Data shown =>
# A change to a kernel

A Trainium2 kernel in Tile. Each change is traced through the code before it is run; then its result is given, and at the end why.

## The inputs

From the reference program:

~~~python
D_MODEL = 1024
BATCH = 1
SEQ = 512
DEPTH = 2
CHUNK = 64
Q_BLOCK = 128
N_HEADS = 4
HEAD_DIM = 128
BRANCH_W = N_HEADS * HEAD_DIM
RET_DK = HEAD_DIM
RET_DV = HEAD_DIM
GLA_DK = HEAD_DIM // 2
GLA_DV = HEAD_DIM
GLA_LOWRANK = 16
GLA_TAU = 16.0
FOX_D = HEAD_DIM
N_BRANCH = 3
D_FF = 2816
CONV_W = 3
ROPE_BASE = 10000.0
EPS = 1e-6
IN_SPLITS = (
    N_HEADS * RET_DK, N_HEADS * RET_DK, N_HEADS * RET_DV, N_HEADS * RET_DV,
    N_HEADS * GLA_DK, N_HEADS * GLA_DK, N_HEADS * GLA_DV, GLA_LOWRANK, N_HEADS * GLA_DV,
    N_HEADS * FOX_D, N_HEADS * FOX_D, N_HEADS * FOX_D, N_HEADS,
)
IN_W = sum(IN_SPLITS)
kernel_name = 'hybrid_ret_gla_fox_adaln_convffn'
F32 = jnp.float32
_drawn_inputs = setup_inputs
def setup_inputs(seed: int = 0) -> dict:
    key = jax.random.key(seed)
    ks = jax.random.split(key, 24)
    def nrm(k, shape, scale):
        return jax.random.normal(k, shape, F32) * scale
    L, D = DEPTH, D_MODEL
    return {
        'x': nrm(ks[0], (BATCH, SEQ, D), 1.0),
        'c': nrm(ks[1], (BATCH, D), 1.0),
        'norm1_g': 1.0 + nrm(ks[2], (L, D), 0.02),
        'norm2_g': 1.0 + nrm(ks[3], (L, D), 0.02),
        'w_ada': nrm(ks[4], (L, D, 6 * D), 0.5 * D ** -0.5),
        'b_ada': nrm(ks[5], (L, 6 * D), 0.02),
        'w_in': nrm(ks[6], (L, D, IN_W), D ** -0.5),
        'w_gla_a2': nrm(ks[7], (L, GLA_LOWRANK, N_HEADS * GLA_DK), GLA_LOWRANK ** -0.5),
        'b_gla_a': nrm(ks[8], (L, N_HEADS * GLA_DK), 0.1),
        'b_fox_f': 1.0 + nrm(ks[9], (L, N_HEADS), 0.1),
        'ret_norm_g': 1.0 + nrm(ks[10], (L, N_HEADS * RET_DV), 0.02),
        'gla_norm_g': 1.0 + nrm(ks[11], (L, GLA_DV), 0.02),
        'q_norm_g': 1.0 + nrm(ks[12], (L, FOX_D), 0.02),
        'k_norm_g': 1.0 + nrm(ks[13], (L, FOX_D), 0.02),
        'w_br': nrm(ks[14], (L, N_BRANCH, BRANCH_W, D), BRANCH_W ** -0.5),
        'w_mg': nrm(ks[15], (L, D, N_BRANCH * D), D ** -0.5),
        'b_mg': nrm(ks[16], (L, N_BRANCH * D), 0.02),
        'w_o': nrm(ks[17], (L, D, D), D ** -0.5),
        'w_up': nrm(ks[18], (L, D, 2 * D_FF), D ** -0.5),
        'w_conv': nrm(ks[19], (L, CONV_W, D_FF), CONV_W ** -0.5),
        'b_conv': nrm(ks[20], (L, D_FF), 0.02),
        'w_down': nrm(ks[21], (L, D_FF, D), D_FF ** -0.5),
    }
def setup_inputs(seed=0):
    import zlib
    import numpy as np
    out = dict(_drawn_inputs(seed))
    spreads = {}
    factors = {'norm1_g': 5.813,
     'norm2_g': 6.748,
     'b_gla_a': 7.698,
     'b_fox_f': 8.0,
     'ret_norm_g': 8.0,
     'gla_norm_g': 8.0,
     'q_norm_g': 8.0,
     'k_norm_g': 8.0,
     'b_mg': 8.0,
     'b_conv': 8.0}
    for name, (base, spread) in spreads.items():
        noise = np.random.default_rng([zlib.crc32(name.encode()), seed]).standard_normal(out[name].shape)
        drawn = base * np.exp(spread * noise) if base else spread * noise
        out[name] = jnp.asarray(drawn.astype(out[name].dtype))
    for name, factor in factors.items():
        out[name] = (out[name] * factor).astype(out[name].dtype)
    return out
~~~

Instructions to follow =>
Please set down, with no changes, the line that contains "for name, factor" and all the lines after it until the entries end; write nothing besides them.

Task output =>
    for name, factor in factors.items():
        out[name] = (out[name] * factor).astype(out[name].dtype)
    return out
~~~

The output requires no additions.